* TASK INSTRUCTIONS *
In the records below, find each line that holds "banks" and return it.

Stored data:
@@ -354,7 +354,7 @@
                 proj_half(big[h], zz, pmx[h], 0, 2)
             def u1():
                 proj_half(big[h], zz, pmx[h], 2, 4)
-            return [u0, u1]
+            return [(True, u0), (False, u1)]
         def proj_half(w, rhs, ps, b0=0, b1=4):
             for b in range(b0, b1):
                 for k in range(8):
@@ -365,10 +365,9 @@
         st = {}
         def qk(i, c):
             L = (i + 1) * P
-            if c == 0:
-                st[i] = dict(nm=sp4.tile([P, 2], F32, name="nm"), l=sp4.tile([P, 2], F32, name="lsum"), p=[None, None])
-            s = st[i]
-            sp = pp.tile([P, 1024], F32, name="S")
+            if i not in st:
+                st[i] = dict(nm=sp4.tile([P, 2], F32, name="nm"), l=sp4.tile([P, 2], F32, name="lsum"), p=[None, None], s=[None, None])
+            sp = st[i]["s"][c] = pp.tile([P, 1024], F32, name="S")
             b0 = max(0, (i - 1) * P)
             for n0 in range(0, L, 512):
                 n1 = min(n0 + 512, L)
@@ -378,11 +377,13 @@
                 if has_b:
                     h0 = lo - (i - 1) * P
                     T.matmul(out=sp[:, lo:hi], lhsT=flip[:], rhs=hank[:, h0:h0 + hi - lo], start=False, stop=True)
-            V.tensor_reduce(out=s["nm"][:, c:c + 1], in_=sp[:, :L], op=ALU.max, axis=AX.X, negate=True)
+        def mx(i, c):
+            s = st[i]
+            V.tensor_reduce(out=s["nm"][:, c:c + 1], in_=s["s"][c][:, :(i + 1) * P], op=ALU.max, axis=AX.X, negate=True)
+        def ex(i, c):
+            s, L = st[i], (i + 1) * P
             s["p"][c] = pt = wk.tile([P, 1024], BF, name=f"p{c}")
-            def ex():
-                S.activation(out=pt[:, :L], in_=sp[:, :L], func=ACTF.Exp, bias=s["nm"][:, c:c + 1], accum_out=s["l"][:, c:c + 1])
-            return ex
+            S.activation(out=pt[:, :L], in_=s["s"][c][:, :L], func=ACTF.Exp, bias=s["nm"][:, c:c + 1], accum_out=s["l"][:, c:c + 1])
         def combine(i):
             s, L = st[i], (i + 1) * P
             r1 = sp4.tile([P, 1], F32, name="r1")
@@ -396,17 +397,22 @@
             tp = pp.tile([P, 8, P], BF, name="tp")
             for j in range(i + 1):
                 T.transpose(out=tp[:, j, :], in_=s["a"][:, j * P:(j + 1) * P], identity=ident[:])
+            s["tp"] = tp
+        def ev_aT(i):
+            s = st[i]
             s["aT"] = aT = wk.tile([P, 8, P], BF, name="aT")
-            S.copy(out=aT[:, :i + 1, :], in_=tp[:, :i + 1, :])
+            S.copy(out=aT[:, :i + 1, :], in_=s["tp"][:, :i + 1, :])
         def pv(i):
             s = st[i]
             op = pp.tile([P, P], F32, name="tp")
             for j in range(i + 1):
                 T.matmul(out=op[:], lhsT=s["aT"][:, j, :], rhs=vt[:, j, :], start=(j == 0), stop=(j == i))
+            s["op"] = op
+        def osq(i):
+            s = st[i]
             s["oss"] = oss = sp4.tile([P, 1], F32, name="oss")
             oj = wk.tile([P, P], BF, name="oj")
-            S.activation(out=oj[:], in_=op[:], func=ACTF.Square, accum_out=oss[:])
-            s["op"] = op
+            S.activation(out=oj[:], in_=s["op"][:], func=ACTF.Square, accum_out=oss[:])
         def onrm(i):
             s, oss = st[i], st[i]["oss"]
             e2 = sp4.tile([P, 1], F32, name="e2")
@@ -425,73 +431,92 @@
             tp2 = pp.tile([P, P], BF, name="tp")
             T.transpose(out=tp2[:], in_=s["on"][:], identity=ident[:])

* * *

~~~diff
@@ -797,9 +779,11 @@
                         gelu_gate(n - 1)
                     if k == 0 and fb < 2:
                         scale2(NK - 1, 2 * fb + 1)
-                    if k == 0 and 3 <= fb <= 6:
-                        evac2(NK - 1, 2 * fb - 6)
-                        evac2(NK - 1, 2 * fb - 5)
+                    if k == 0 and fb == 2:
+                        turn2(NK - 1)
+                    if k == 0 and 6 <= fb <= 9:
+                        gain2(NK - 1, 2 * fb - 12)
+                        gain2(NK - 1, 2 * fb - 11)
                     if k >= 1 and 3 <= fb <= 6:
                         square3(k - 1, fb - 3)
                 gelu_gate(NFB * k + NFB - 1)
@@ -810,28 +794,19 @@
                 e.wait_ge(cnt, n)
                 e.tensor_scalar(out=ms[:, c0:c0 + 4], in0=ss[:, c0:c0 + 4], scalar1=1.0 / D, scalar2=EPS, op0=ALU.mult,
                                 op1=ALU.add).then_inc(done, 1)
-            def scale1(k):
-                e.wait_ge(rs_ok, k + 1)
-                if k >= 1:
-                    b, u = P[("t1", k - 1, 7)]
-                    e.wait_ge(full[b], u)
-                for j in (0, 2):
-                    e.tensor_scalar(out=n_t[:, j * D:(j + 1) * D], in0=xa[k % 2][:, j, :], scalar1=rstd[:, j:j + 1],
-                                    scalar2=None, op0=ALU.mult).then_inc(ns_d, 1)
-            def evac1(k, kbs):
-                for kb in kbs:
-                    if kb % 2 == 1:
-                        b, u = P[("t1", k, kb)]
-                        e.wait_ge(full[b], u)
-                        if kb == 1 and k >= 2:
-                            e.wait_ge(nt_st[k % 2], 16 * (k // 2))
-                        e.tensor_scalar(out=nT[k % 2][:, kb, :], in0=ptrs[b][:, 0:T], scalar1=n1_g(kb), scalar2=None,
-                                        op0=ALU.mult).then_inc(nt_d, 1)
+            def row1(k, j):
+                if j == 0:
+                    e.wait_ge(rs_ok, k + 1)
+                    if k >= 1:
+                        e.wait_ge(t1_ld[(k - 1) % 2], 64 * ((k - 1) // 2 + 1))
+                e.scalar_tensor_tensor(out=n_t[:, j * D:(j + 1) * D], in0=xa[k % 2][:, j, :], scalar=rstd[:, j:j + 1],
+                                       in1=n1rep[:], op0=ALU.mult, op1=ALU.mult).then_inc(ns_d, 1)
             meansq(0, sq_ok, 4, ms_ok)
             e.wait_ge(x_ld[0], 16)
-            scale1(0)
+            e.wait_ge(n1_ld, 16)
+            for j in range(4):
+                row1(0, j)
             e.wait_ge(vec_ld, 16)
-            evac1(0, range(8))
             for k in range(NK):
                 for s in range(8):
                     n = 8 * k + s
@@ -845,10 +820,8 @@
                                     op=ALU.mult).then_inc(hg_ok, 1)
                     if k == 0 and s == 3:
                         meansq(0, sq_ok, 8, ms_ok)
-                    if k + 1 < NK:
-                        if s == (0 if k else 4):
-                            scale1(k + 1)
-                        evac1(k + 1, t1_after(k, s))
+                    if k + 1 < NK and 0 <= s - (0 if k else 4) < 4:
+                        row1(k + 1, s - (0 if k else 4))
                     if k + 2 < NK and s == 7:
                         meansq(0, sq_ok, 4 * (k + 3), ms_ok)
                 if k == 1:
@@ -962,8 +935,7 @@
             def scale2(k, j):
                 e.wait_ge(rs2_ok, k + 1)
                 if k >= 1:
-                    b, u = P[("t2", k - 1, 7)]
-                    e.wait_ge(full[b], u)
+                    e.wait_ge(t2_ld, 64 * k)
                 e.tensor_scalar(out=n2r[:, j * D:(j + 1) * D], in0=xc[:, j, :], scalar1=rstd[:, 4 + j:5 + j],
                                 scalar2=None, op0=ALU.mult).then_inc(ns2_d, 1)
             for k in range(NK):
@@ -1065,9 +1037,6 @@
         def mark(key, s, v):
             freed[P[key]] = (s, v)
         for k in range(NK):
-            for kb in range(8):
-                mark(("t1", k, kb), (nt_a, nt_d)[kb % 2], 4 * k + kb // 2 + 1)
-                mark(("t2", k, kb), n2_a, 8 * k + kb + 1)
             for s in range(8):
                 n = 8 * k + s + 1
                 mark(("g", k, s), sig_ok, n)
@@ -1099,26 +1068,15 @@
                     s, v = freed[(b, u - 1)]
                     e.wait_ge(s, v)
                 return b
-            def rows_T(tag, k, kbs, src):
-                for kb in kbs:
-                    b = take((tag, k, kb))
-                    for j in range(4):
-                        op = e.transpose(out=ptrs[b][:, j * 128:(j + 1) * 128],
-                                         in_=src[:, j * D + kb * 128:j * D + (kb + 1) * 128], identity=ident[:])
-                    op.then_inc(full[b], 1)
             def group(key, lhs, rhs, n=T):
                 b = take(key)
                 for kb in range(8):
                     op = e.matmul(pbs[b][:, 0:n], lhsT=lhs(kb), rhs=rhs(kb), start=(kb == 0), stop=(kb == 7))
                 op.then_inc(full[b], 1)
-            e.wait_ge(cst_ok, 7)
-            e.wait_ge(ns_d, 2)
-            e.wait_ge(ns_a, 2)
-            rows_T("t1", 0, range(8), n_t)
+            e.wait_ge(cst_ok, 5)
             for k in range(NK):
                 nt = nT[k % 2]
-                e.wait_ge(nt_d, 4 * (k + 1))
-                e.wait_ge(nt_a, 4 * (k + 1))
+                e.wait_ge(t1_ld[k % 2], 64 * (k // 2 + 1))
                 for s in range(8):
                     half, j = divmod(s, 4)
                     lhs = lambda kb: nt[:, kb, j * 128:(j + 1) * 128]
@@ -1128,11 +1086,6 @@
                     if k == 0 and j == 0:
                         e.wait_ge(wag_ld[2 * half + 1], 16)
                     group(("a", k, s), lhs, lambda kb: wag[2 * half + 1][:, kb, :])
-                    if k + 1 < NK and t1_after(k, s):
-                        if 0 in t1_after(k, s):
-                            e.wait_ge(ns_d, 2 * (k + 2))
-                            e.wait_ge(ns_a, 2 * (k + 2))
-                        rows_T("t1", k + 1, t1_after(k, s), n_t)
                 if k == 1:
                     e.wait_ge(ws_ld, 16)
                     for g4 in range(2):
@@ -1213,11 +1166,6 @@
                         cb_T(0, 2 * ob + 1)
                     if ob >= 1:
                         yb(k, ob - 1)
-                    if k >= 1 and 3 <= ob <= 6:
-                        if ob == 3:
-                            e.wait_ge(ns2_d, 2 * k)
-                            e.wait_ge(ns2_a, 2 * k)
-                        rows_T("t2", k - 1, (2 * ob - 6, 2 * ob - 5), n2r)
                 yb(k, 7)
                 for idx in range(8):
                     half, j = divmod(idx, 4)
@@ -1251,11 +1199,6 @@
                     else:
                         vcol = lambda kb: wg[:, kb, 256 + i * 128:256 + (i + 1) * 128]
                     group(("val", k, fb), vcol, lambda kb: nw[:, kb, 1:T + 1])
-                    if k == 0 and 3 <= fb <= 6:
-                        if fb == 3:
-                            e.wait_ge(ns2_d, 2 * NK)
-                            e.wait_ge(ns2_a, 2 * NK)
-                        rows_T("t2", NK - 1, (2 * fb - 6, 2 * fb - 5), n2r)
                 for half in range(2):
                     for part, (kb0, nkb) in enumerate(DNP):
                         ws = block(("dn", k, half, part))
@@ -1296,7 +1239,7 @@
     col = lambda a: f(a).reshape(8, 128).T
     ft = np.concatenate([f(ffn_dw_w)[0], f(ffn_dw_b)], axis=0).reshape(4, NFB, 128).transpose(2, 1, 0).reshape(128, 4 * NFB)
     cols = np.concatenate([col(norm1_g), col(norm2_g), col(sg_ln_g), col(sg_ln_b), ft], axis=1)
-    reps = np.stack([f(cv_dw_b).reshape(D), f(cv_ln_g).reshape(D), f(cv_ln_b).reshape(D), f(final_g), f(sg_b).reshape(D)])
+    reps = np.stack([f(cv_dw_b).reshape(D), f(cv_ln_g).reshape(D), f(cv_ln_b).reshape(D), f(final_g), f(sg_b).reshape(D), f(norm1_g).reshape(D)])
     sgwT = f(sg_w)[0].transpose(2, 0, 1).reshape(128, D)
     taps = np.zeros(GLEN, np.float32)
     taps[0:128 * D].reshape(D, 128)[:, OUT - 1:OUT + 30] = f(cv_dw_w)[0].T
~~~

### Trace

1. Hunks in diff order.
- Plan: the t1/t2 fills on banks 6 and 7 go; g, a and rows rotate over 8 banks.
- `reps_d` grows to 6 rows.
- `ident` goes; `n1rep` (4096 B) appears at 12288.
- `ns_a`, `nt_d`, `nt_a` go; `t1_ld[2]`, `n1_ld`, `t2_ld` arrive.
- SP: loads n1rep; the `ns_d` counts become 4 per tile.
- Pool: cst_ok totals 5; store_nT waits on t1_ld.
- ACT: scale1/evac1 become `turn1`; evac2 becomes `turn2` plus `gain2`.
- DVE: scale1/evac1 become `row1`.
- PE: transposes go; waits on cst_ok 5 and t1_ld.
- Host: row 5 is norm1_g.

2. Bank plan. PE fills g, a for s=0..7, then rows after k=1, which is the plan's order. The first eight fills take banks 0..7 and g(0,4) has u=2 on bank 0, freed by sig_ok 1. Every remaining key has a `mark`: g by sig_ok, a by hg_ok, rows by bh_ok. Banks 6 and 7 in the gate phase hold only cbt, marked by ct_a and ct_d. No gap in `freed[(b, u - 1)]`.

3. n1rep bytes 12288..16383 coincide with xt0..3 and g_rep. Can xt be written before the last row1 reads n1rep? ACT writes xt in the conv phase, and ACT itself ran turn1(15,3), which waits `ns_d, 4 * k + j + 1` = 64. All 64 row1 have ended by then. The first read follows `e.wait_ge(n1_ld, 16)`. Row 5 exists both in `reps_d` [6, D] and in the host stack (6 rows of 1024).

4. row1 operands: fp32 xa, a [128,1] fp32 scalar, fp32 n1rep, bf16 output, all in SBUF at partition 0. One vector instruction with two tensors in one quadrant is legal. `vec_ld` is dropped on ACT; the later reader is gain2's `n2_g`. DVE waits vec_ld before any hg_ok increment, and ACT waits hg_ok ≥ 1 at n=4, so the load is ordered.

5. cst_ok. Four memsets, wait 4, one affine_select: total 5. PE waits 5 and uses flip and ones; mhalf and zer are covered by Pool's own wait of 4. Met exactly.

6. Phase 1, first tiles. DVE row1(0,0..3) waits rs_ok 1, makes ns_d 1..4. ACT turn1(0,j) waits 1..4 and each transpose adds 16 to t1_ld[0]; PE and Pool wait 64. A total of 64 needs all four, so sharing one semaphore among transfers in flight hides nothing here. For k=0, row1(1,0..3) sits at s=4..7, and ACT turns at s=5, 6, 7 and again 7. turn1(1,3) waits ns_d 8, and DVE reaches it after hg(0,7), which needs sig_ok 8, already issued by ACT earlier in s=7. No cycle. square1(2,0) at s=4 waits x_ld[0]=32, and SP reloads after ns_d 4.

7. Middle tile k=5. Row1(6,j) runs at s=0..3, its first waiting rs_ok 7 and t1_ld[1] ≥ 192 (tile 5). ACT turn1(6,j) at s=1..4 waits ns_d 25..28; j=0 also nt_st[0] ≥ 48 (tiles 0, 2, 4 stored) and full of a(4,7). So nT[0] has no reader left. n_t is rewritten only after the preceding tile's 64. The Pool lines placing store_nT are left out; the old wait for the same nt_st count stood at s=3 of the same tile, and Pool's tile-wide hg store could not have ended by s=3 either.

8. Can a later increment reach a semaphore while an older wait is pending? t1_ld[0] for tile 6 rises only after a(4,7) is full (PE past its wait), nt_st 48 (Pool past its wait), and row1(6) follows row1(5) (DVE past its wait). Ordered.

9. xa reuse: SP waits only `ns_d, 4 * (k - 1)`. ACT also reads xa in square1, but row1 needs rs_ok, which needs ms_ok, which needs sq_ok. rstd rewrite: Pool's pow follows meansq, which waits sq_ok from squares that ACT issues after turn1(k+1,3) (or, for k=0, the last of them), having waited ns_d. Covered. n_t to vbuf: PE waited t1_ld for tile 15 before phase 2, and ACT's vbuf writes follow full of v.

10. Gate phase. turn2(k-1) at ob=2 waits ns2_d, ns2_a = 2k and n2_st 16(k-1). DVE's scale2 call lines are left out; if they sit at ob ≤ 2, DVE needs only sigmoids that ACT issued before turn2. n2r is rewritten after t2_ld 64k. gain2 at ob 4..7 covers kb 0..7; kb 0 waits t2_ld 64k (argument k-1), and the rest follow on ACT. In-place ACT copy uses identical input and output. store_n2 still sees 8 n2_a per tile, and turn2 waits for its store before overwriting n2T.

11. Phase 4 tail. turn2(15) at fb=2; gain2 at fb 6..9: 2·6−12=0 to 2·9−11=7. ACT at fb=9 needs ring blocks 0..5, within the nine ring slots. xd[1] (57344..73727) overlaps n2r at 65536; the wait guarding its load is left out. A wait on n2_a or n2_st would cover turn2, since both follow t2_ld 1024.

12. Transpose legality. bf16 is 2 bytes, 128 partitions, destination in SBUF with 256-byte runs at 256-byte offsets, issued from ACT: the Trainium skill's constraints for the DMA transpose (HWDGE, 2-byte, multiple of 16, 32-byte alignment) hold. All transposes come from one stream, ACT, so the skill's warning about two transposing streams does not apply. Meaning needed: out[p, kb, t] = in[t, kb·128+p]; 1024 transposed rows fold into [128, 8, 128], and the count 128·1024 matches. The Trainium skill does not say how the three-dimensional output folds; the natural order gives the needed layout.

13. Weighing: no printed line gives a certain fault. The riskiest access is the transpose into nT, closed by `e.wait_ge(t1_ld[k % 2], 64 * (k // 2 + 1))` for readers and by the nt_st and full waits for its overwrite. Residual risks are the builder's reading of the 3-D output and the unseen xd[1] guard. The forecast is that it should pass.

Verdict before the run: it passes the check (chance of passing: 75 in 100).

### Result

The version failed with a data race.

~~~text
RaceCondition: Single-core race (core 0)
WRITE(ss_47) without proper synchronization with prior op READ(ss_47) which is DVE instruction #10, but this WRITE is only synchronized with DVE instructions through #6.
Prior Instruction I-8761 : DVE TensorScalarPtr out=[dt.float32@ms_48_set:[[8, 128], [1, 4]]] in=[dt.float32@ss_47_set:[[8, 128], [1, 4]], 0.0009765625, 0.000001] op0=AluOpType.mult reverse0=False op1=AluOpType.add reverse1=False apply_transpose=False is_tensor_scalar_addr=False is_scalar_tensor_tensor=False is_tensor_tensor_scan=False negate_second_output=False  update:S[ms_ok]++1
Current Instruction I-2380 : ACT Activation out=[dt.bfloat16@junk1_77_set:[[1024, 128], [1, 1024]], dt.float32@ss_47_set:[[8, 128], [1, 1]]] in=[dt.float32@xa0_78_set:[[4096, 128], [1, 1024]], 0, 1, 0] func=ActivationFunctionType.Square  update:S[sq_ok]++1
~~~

* ANSWER *
- Plan: the t1/t2 fills on banks 6 and 7 go; g, a and rows rotate over 8 banks.
2. Bank plan. PE fills g, a for s=0..7, then rows after k=1, which is the plan's order. The first eight fills take banks 0..7 and g(0,4) has u=2 on bank 0, freed by sig_ok 1. Every remaining key has a `mark`: g by sig_ok, a by hg_ok, rows by bh_ok. Banks 6 and 7 in the gate phase hold only cbt, marked by ct_a and ct_d. No gap in `freed[(b, u - 1)]`.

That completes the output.